Problem to solve: The lines below that include "instructions" are to be found and copied.

Available data:
....

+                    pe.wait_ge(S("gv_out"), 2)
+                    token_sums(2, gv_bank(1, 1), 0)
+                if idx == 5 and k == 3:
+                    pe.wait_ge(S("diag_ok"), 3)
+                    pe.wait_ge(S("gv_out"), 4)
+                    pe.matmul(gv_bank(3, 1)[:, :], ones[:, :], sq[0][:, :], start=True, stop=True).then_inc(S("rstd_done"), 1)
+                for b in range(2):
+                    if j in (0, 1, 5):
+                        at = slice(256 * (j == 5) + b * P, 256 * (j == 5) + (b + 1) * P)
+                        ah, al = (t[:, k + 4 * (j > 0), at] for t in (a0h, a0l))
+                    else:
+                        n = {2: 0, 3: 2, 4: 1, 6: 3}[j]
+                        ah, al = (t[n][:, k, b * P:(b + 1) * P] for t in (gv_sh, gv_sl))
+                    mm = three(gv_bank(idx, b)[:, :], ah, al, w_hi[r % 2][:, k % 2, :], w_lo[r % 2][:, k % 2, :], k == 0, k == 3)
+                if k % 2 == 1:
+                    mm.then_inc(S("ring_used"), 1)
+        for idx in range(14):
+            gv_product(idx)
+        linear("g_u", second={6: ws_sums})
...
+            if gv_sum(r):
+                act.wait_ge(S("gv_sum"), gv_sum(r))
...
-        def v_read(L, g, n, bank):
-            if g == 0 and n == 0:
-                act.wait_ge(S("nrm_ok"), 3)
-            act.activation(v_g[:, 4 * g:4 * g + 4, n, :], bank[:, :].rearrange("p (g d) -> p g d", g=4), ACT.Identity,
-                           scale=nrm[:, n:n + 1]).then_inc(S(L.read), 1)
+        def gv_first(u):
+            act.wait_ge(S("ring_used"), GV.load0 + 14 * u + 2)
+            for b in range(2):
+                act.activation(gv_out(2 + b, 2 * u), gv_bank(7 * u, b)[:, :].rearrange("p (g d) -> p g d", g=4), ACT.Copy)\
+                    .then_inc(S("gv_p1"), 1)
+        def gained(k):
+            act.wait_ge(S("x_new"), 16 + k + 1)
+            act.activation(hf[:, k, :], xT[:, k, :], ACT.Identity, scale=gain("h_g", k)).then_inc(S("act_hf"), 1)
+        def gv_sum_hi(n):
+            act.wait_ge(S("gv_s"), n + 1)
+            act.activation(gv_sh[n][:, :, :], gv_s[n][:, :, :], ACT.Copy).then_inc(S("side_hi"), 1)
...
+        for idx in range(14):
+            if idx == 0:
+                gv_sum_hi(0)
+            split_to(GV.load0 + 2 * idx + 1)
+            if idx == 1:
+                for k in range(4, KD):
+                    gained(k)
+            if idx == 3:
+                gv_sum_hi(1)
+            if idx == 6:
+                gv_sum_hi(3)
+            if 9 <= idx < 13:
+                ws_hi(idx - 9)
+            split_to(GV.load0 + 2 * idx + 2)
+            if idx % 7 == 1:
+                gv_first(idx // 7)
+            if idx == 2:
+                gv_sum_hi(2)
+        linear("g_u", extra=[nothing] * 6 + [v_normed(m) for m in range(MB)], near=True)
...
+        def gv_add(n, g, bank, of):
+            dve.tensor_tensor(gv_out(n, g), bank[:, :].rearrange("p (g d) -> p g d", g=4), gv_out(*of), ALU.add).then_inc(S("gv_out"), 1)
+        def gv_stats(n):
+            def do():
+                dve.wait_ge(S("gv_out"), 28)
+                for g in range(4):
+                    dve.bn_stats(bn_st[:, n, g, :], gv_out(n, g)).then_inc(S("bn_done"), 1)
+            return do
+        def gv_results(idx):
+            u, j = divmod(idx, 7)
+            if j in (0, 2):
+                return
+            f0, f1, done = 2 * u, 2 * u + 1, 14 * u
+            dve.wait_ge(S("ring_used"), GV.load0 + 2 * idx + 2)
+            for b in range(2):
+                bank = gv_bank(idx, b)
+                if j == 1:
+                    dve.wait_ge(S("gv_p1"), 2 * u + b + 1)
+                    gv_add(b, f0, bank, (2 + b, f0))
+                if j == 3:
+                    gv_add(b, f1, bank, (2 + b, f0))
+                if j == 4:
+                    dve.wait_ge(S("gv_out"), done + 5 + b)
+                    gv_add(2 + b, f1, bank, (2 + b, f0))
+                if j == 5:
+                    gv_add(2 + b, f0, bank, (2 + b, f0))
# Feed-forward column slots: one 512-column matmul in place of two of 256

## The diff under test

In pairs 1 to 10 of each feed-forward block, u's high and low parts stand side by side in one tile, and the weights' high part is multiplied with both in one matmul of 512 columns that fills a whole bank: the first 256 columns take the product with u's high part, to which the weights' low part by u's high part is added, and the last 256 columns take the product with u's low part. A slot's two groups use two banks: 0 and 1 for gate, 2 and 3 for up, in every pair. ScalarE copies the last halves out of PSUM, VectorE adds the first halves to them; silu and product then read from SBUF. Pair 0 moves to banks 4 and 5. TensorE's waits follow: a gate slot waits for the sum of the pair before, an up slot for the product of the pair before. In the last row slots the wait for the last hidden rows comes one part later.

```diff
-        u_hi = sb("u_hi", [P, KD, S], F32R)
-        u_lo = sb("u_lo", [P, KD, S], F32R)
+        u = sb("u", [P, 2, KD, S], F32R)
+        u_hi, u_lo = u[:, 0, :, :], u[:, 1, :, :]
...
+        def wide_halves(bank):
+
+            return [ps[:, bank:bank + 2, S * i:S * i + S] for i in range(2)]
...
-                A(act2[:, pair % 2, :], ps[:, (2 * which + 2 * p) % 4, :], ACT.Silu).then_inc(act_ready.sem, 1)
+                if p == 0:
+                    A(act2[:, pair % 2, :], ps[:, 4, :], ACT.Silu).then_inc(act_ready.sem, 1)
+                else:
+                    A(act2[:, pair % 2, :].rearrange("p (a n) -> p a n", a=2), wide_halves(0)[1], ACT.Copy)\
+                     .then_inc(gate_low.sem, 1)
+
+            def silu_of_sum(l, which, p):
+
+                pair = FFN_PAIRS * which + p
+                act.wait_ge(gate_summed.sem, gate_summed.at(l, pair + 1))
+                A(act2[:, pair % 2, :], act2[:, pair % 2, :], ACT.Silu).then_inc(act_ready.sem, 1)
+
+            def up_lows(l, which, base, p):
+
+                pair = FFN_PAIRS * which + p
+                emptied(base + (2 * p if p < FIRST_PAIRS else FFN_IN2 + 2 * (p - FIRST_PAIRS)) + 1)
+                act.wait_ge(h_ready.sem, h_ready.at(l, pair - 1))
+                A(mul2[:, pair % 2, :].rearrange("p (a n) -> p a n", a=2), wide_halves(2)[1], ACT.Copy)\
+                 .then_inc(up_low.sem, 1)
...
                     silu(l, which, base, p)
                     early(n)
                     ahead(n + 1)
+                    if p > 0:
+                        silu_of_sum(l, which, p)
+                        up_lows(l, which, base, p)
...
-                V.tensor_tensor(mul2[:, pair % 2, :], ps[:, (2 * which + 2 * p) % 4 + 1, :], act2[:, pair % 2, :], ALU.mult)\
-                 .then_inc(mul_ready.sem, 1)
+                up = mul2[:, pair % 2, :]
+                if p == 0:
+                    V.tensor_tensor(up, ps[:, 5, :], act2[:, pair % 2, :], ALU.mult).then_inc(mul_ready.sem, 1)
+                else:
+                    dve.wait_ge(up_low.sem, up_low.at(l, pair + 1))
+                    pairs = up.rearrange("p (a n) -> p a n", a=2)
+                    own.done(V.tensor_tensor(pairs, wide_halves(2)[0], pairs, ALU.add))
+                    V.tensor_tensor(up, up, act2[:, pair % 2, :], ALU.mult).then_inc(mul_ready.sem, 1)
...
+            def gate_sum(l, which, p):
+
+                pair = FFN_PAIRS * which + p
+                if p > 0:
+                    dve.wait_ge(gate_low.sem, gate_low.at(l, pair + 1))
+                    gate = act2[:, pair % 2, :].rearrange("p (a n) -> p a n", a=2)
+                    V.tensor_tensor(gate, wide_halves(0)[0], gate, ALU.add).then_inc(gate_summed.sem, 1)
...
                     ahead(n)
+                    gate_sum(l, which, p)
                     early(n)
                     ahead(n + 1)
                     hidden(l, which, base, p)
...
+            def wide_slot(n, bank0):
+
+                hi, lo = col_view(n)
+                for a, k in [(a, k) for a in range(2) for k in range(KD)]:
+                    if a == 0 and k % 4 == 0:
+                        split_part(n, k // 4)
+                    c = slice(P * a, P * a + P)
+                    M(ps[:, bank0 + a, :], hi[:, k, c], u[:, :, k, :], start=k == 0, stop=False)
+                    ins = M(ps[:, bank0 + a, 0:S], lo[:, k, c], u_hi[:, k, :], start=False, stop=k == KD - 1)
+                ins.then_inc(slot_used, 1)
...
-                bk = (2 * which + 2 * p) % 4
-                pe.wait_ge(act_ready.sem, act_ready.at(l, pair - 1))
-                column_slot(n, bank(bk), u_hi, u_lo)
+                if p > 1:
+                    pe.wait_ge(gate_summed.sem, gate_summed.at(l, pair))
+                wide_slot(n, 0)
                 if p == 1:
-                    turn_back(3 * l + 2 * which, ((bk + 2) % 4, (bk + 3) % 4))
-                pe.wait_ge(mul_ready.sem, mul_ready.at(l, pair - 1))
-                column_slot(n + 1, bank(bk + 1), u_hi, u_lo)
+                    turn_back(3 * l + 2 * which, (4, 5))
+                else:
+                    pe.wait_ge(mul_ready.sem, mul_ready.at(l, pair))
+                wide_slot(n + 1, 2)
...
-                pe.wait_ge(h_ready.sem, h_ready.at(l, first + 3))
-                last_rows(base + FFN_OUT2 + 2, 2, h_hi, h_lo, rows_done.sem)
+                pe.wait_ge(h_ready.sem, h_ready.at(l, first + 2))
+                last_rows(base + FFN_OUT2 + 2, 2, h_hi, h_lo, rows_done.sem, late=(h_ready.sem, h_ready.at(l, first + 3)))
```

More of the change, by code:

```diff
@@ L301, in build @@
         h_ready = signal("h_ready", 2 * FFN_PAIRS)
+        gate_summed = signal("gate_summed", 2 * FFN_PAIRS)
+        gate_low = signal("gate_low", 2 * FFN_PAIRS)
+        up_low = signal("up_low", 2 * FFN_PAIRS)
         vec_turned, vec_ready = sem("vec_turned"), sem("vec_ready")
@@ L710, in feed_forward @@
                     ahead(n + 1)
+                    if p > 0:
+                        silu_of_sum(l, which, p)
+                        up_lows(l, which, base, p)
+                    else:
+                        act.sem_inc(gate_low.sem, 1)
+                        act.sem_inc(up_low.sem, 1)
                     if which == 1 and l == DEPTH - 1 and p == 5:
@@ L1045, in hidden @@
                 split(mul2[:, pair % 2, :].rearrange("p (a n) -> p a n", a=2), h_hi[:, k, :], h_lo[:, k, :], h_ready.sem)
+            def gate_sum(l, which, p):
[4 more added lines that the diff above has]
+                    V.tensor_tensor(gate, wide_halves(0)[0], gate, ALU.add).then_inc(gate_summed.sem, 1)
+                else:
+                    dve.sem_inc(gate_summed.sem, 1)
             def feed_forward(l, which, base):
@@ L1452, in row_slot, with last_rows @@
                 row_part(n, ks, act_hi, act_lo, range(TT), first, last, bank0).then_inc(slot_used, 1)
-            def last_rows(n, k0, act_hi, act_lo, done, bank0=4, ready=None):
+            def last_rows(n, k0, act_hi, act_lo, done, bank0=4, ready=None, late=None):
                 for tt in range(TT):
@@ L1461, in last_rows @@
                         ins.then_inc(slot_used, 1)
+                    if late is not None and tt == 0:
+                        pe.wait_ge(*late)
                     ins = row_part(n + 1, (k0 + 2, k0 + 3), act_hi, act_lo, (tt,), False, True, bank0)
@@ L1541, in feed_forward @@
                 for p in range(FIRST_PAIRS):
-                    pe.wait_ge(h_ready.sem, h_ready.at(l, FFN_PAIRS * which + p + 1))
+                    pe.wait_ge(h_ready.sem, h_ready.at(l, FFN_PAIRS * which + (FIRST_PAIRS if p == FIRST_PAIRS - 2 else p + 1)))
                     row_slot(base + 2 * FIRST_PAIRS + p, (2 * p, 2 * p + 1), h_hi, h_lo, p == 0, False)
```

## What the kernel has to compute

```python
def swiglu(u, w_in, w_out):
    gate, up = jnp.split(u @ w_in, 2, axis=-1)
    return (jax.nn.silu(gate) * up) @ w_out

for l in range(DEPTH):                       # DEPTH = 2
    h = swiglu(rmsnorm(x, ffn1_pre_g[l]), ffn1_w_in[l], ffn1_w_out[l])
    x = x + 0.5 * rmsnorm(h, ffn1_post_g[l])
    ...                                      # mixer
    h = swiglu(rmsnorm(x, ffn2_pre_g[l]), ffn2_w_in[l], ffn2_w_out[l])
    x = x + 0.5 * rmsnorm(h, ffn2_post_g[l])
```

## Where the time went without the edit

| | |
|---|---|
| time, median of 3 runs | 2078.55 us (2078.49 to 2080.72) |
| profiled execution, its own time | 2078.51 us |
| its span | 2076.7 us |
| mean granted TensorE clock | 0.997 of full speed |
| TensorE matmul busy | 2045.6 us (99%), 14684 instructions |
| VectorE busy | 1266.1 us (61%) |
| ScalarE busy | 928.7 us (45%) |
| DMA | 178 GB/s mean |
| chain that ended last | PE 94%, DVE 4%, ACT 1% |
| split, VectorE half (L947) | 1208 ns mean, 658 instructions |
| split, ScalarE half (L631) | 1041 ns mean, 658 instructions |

....

Response box:
| TensorE matmul busy | 2045.6 us (99%), 14684 instructions |
| split, VectorE half (L947) | 1208 ns mean, 658 instructions |
| split, ScalarE half (L631) | 1041 ns mean, 658 instructions |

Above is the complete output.